### PROBLEM DESCRIPTION
Look below for the line containing "7 us earlier." and the line containing "where it failed.**"; repeat exactly those two lines and all lines between them, and nothing else.

### Records from a dataset
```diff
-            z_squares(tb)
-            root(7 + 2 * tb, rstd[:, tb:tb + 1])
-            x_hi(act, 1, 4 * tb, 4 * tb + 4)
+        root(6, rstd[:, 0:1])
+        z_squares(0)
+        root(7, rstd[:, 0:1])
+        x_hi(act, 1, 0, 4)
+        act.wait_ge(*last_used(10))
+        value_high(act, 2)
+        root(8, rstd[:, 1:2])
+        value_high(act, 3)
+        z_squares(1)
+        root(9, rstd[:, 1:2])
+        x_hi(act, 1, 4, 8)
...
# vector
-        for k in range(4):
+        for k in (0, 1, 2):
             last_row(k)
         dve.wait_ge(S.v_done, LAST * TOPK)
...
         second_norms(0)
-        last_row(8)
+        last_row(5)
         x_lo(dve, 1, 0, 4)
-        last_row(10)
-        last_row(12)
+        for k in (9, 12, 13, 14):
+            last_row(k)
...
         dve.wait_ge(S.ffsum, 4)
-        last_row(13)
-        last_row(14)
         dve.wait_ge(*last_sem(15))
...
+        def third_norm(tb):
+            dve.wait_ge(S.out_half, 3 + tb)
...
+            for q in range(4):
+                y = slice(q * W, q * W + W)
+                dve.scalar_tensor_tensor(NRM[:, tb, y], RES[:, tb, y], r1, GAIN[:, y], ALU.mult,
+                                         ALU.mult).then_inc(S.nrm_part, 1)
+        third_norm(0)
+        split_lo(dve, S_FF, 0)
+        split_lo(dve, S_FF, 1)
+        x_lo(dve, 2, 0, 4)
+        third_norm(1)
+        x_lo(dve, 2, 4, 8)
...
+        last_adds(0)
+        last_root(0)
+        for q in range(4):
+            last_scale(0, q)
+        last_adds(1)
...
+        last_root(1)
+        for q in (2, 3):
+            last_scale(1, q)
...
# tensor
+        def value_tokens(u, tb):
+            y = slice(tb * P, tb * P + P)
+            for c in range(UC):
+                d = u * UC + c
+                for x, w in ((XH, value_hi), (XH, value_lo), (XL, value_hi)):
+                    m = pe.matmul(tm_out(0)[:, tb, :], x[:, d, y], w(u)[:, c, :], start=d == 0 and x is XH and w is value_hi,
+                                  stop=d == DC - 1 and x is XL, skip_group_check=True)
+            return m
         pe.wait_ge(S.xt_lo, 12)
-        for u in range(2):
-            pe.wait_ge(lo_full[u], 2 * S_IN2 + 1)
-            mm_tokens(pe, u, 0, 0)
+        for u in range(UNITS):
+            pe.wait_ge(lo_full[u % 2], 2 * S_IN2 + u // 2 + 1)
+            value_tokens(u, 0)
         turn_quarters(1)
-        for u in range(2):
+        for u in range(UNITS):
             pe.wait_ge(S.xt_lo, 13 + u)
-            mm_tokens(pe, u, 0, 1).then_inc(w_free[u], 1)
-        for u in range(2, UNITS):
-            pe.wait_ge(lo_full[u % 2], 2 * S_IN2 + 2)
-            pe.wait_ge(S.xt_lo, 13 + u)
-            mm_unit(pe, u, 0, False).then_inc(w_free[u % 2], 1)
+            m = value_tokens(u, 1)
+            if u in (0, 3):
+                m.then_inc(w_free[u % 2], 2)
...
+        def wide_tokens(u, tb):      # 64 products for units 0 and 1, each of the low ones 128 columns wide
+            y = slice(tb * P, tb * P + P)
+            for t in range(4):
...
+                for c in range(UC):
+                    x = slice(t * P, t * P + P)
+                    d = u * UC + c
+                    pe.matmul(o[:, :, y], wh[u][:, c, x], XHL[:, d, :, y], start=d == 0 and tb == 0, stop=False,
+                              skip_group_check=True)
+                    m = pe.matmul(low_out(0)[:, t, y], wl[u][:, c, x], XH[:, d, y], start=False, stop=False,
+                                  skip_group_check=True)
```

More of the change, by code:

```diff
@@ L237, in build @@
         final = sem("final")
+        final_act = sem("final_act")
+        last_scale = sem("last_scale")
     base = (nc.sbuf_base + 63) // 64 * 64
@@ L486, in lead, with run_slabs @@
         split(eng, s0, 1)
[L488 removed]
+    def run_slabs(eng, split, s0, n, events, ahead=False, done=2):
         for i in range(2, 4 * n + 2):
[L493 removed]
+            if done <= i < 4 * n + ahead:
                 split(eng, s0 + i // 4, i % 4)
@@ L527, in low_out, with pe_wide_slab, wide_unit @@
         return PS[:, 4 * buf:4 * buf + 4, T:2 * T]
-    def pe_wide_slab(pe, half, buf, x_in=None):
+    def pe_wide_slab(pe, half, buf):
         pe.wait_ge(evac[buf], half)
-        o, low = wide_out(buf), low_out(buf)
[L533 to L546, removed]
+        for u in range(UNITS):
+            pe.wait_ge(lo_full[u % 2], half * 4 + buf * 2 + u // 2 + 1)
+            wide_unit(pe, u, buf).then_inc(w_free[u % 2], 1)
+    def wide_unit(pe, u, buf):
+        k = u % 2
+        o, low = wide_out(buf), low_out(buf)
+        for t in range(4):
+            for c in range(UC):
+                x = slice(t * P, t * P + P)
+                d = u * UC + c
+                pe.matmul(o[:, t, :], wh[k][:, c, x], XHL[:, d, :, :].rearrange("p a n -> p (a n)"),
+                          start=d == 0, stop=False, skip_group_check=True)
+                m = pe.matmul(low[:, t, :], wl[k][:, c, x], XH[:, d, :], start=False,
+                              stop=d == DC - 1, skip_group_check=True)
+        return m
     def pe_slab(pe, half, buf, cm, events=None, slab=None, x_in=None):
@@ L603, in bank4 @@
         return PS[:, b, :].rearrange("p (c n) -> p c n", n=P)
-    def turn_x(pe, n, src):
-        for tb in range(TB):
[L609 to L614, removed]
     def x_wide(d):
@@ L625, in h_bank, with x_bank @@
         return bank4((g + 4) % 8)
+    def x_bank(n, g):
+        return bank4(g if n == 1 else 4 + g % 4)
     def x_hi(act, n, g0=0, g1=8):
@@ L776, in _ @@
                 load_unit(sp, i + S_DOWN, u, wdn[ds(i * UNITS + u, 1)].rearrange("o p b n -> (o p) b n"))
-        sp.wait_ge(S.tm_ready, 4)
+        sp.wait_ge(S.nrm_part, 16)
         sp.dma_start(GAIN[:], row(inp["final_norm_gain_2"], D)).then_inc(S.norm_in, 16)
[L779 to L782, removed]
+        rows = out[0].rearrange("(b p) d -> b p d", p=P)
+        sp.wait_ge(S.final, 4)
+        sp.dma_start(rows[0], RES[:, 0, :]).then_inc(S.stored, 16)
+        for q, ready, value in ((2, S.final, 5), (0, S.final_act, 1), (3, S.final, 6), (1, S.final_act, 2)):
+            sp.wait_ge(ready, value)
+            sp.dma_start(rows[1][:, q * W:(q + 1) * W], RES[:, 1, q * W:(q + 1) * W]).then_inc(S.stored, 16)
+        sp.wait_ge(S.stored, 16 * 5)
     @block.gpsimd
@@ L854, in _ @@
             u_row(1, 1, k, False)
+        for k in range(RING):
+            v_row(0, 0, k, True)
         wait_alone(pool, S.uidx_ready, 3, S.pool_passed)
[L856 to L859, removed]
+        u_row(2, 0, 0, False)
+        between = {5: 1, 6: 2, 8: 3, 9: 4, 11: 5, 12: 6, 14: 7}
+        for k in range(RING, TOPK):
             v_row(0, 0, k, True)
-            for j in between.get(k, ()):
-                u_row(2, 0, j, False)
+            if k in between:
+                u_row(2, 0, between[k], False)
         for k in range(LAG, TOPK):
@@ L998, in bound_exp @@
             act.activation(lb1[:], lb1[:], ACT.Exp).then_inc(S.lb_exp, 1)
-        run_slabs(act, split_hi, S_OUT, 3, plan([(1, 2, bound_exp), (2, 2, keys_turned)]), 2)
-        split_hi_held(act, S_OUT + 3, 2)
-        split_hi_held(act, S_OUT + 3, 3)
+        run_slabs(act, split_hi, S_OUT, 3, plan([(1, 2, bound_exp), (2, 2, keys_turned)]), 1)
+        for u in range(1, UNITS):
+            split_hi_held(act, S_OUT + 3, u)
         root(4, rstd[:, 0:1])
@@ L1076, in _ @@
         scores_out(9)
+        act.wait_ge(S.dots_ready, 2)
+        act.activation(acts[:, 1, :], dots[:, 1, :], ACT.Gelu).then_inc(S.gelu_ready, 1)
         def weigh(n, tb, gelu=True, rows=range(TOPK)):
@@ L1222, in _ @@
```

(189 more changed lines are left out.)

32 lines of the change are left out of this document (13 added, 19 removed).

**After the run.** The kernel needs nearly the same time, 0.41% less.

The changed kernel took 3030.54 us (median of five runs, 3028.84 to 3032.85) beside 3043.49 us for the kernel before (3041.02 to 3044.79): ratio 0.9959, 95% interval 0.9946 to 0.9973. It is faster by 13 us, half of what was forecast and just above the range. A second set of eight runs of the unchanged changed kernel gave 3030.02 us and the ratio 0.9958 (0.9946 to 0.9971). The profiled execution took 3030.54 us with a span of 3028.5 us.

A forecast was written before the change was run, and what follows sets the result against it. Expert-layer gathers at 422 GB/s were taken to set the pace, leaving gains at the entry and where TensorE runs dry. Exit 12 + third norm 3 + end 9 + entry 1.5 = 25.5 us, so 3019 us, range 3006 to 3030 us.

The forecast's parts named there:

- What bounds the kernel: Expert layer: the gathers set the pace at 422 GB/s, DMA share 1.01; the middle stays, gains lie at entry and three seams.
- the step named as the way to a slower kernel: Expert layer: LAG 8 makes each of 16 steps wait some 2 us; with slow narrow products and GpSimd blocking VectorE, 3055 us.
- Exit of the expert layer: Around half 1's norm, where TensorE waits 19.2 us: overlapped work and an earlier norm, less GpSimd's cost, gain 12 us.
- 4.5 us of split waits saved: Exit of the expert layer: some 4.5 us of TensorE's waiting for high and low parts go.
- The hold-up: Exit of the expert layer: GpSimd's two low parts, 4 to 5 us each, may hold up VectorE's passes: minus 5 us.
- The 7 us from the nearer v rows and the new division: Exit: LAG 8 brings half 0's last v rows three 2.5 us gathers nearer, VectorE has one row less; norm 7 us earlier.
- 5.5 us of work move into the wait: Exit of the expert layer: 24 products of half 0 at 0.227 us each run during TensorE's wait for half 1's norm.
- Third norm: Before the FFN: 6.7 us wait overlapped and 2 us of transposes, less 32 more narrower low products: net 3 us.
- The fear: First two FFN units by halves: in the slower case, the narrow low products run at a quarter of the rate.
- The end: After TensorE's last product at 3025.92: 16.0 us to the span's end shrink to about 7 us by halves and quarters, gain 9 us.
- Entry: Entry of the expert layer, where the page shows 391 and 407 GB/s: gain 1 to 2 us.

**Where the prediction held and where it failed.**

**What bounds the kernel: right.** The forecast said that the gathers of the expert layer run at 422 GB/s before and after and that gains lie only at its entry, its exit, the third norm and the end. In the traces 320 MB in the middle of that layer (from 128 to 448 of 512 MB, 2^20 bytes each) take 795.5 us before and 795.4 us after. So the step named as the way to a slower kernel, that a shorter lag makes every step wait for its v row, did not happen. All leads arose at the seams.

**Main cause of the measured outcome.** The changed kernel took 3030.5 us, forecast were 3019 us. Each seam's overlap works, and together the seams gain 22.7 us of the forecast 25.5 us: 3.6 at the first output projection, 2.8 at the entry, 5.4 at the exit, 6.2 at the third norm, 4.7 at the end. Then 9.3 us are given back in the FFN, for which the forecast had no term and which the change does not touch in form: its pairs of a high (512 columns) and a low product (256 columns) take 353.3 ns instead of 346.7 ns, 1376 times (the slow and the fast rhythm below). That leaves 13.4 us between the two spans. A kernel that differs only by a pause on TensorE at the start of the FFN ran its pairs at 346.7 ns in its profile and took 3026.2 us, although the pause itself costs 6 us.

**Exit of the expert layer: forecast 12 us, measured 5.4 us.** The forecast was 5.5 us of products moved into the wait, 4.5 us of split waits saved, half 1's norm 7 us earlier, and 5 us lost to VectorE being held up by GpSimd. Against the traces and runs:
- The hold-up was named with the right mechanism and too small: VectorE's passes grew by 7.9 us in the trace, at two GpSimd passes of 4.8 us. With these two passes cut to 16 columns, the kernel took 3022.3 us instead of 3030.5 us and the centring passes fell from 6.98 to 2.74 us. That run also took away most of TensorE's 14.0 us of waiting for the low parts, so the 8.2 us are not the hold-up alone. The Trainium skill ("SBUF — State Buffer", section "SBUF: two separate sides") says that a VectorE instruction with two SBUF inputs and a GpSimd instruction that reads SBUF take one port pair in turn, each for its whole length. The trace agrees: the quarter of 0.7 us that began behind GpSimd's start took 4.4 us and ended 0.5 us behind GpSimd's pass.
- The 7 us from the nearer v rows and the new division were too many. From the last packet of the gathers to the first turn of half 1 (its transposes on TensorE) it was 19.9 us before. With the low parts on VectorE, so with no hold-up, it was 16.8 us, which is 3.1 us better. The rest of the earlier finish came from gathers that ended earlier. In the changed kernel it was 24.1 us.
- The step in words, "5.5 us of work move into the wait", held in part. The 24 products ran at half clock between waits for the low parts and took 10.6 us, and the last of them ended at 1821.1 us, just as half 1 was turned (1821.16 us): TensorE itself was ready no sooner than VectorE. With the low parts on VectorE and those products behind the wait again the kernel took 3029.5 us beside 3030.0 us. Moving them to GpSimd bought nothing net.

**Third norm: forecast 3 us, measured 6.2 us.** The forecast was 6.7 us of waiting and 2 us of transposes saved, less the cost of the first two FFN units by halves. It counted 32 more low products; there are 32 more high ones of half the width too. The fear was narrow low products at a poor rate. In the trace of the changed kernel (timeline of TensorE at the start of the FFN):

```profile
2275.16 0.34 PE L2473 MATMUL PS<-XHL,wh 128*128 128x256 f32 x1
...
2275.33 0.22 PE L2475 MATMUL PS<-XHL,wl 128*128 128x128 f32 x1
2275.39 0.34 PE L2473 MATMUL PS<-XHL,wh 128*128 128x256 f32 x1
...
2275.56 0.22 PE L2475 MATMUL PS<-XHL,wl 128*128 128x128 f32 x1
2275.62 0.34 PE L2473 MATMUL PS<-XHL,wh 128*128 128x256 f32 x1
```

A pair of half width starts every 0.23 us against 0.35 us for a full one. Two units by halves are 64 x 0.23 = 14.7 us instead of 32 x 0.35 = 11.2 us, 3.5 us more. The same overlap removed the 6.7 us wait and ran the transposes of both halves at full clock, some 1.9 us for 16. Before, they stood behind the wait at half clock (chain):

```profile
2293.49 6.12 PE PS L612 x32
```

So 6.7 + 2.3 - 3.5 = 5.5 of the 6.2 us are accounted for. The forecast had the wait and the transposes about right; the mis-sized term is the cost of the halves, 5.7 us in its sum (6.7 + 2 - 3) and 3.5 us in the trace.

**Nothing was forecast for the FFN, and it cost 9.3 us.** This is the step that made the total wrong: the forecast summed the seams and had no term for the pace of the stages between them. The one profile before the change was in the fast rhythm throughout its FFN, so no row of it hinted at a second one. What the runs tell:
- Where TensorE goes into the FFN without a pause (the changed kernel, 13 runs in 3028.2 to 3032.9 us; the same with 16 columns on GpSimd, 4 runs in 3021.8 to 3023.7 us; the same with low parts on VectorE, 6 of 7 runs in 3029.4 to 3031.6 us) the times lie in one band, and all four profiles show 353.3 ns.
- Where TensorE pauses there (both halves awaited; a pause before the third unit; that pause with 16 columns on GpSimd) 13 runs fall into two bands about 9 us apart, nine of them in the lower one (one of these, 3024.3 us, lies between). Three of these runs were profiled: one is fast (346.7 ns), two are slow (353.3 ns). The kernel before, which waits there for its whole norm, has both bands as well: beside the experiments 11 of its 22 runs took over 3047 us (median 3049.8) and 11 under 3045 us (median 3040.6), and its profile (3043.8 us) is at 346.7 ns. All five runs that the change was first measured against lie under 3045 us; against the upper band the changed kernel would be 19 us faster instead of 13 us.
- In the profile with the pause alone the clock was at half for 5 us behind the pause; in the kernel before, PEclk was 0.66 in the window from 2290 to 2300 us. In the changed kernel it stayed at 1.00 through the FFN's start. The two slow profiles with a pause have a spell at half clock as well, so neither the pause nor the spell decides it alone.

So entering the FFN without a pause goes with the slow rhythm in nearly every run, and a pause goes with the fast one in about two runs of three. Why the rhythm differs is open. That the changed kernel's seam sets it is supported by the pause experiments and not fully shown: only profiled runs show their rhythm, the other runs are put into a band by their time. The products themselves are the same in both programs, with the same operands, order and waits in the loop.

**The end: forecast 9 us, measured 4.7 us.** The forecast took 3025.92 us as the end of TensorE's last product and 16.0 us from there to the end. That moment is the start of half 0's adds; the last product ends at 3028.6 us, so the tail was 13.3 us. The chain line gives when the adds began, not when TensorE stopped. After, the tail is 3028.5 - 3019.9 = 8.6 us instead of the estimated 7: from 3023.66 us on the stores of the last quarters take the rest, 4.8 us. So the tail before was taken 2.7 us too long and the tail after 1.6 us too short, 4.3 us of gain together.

### ANSWER BOX
- The 7 us from the nearer v rows and the new division: Exit: LAG 8 brings half 0's last v rows three 2.5 us gathers nearer, VectorE has one row less; norm 7 us earlier.
- 5.5 us of work move into the wait: Exit of the expert layer: 24 products of half 0 at 0.227 us each run during TensorE's wait for half 1's norm.
- Third norm: Before the FFN: 6.7 us wait overlapped and 2 us of transposes, less 32 more narrower low products: net 3 us.
- The fear: First two FFN units by halves: in the slower case, the narrow low products run at a quarter of the rate.
- The end: After TensorE's last product at 3025.92: 16.0 us to the span's end shrink to about 7 us by halves and quarters, gain 9 us.
- Entry: Entry of the expert layer, where the page shows 391 and 407 GB/s: gain 1 to 2 us.

**Where the prediction held and where it failed.**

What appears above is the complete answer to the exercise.